_WHAT IS NEEDED_
Filter the data below for the string "dict" and copy each matching line.

_DATA FOR ANALYSIS_
-- Opening Marker --

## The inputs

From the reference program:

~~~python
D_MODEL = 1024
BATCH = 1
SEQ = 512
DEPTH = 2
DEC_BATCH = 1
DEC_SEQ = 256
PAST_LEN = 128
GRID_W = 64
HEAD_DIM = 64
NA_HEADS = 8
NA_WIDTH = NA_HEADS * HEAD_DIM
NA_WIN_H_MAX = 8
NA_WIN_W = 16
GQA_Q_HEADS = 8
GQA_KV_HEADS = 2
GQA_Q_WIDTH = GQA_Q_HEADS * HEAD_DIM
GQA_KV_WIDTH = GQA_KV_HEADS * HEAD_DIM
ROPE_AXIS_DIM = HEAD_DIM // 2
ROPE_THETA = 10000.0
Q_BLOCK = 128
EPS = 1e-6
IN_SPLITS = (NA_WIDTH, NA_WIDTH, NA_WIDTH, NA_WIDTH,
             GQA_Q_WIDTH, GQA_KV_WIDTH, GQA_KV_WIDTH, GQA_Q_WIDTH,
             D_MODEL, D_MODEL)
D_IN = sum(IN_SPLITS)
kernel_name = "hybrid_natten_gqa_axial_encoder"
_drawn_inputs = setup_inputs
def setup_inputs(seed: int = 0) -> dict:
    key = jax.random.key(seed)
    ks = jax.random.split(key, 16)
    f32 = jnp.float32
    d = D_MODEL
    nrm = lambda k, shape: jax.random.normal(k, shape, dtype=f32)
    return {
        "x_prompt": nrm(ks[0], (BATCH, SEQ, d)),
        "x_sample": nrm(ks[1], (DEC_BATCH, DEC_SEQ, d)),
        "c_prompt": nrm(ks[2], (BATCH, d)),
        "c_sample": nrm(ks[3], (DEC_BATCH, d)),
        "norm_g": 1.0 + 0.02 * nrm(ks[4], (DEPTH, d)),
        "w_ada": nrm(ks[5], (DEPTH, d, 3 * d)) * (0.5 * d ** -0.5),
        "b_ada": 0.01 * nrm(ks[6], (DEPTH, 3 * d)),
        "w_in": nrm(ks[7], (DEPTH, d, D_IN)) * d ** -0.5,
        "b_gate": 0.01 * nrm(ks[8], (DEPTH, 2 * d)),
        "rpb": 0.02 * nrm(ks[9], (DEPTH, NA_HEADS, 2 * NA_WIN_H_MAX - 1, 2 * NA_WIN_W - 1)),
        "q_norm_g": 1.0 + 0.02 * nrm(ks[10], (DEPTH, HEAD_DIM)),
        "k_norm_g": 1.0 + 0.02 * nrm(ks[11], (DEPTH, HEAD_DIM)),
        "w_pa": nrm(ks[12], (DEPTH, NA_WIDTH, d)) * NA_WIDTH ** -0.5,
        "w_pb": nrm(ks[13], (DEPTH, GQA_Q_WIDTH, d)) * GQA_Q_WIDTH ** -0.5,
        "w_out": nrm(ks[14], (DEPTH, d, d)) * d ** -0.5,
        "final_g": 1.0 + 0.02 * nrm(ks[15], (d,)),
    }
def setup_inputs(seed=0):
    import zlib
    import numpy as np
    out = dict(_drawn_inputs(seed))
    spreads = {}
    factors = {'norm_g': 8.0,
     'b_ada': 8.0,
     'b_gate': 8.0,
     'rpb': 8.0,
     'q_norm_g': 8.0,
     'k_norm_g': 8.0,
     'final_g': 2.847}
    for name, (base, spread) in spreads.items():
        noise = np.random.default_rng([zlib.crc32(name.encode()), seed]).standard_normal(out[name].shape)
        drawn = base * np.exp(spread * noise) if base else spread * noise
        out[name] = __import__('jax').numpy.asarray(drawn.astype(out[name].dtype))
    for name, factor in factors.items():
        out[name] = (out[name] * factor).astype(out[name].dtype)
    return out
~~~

-- Closing Marker --

_TASK OUTPUT_
def setup_inputs(seed: int = 0) -> dict:
    out = dict(_drawn_inputs(seed))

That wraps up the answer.